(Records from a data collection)
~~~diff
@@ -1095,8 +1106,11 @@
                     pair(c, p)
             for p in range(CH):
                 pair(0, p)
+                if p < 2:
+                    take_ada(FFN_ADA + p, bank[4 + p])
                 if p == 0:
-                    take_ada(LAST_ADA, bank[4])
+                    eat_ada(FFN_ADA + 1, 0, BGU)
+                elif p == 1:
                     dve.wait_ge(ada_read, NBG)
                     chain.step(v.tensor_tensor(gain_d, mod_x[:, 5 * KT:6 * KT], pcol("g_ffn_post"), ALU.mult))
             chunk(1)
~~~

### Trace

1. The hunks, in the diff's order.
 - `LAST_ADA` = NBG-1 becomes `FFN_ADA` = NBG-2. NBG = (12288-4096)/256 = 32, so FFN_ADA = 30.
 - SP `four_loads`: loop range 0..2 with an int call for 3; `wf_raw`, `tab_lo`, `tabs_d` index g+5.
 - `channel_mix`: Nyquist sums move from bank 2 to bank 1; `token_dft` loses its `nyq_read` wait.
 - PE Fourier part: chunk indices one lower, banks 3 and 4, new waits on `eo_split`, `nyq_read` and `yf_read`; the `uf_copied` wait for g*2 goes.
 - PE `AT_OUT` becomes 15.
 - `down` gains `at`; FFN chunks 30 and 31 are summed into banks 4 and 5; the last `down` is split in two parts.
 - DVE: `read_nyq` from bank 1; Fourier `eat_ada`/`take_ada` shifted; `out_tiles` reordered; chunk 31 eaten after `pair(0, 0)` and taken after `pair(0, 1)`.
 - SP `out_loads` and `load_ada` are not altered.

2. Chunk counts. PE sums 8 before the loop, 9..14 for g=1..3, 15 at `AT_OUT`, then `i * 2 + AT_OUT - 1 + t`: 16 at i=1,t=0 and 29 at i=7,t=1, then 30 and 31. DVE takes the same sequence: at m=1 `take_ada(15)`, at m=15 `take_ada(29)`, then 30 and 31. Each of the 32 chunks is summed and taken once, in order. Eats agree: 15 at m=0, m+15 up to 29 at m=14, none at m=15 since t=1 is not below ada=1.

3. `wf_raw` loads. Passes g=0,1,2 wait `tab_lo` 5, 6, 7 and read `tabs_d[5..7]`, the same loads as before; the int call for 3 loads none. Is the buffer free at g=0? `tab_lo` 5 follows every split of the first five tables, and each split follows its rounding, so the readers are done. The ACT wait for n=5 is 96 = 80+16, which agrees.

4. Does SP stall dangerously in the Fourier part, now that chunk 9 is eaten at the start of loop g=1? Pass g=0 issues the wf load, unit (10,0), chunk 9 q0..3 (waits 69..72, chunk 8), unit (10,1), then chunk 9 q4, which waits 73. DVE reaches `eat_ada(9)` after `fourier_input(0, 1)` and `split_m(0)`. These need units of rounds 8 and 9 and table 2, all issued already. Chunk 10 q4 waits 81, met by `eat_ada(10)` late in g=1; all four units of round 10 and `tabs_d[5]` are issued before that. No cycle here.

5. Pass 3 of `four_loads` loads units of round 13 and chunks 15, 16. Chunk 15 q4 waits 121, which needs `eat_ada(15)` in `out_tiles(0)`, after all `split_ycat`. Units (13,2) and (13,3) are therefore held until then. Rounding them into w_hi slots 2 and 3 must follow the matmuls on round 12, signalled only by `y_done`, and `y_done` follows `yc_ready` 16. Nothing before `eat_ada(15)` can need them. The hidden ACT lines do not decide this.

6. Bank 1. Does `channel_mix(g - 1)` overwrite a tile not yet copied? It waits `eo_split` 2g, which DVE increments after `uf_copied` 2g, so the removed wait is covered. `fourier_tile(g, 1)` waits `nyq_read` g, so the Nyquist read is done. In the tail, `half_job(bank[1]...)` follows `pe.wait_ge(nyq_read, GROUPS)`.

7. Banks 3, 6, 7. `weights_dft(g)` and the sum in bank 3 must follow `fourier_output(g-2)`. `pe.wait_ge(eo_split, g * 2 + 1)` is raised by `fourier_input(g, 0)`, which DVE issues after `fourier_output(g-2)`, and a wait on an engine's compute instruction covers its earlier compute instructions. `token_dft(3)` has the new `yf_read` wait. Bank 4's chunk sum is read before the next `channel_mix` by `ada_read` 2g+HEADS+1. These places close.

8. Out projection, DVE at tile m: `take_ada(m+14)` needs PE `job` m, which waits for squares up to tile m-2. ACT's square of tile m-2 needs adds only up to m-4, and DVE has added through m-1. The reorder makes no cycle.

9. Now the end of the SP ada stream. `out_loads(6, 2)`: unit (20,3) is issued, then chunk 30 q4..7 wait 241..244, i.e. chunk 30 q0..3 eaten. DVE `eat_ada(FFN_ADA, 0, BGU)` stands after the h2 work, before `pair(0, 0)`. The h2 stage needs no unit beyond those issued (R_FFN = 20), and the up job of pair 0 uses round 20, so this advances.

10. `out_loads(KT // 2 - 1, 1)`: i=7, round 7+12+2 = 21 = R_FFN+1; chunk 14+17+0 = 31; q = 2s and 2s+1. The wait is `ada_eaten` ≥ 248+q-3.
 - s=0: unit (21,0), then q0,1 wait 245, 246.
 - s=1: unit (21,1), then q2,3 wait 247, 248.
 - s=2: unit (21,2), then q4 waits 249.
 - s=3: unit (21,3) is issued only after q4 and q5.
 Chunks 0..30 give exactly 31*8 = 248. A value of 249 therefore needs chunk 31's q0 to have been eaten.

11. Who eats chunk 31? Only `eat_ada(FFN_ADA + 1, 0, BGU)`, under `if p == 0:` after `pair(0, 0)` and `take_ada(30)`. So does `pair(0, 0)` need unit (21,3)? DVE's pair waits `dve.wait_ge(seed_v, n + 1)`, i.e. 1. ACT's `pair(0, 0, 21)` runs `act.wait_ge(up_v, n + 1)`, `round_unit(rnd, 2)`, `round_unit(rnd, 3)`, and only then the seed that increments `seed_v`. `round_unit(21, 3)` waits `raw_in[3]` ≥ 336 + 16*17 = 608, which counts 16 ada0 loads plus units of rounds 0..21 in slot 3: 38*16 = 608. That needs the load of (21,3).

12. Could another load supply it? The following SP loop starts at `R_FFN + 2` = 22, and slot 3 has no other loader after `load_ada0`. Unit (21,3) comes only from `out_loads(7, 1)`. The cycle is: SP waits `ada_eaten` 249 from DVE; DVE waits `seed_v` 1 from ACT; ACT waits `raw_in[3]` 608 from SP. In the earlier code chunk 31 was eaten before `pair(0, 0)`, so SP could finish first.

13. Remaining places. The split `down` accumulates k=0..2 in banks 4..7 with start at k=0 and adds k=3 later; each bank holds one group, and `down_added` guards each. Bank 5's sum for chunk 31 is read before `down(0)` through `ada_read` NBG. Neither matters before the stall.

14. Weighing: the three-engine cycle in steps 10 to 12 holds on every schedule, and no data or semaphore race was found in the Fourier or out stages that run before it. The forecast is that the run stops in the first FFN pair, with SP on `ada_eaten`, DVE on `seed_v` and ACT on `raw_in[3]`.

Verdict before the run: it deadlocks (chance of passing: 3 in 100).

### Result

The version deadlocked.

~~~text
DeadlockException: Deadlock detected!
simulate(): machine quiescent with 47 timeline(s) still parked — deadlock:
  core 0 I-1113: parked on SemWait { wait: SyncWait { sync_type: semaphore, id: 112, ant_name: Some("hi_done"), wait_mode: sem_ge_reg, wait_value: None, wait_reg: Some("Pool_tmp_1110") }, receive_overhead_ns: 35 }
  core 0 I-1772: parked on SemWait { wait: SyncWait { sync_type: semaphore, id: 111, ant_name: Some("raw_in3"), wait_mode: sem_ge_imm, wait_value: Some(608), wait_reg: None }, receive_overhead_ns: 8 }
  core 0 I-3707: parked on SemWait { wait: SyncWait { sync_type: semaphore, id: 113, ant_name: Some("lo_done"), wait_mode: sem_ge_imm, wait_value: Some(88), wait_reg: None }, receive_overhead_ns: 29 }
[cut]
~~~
---
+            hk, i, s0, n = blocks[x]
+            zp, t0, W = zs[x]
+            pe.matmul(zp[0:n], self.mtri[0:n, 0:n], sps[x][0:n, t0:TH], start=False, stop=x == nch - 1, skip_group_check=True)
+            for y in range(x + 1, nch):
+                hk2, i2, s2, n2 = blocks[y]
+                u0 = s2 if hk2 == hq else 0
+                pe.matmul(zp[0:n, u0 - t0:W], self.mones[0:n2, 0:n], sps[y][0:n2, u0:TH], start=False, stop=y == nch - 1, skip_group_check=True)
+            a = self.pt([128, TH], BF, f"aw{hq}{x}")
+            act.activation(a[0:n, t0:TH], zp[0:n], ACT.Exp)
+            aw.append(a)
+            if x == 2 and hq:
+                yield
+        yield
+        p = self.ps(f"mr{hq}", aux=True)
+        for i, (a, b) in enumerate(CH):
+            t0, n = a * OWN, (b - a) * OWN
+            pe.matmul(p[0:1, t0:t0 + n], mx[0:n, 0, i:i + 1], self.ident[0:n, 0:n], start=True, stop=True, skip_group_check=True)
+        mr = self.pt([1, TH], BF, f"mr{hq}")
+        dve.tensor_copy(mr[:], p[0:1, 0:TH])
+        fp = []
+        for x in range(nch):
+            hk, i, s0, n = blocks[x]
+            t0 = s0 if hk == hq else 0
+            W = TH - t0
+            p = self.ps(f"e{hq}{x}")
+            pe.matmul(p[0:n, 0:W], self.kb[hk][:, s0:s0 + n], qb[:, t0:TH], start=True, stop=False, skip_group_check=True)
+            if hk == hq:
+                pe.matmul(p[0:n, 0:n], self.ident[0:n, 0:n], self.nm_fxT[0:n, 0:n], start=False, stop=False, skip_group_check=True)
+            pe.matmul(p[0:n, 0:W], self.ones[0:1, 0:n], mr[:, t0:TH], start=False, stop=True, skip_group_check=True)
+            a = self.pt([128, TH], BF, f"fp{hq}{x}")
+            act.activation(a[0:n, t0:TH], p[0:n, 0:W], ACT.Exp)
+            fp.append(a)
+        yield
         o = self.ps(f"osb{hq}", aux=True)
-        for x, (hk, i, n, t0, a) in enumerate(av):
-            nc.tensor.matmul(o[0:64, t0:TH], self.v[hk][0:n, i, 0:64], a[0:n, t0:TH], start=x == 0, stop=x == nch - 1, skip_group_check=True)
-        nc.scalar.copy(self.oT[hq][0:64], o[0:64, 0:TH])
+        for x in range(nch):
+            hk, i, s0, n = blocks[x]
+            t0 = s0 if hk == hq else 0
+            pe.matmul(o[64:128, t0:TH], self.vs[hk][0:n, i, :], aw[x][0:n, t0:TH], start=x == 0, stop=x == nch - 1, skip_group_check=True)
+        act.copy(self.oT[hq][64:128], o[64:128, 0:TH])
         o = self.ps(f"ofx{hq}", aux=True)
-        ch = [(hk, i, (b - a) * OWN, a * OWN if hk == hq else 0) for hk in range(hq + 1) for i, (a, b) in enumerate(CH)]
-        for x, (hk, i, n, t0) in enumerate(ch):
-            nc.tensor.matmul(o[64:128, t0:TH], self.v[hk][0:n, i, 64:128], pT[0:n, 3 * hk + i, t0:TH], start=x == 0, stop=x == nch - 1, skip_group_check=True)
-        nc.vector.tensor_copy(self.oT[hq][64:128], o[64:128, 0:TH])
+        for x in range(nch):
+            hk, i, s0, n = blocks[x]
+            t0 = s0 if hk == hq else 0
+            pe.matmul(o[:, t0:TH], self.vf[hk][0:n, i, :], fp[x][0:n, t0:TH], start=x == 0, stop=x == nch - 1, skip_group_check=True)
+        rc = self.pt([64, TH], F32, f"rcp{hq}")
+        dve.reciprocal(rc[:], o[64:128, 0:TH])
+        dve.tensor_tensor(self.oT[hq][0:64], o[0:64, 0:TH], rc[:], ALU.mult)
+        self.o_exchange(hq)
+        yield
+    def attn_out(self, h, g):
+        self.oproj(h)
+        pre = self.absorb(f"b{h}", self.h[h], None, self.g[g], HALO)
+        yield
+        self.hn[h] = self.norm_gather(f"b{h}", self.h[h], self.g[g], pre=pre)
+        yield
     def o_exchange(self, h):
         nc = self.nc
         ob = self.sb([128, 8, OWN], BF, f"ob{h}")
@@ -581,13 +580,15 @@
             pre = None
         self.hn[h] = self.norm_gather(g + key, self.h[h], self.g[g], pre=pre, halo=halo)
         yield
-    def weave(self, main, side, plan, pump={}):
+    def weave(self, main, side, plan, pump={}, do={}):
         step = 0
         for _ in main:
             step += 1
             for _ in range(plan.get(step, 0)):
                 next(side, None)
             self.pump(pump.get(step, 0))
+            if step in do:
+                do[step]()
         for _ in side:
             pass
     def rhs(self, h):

Task item | Wherever a line of the records above contains the string "through", copy that line out.

Answer below |
8. Out projection, DVE at tile m: `take_ada(m+14)` needs PE `job` m, which waits for squares up to tile m-2. ACT's square of tile m-2 needs adds only up to m-4, and DVE has added through m-1. The reorder makes no cycle.
13. Remaining places. The split `down` accumulates k=0..2 in banks 4..7 with start at k=0 and adds k=3 later; each bank holds one group, and `down_added` guards each. Bank 5's sum for chunk 31 is read before `down(0)` through `ada_read` NBG. Neither matters before the stall.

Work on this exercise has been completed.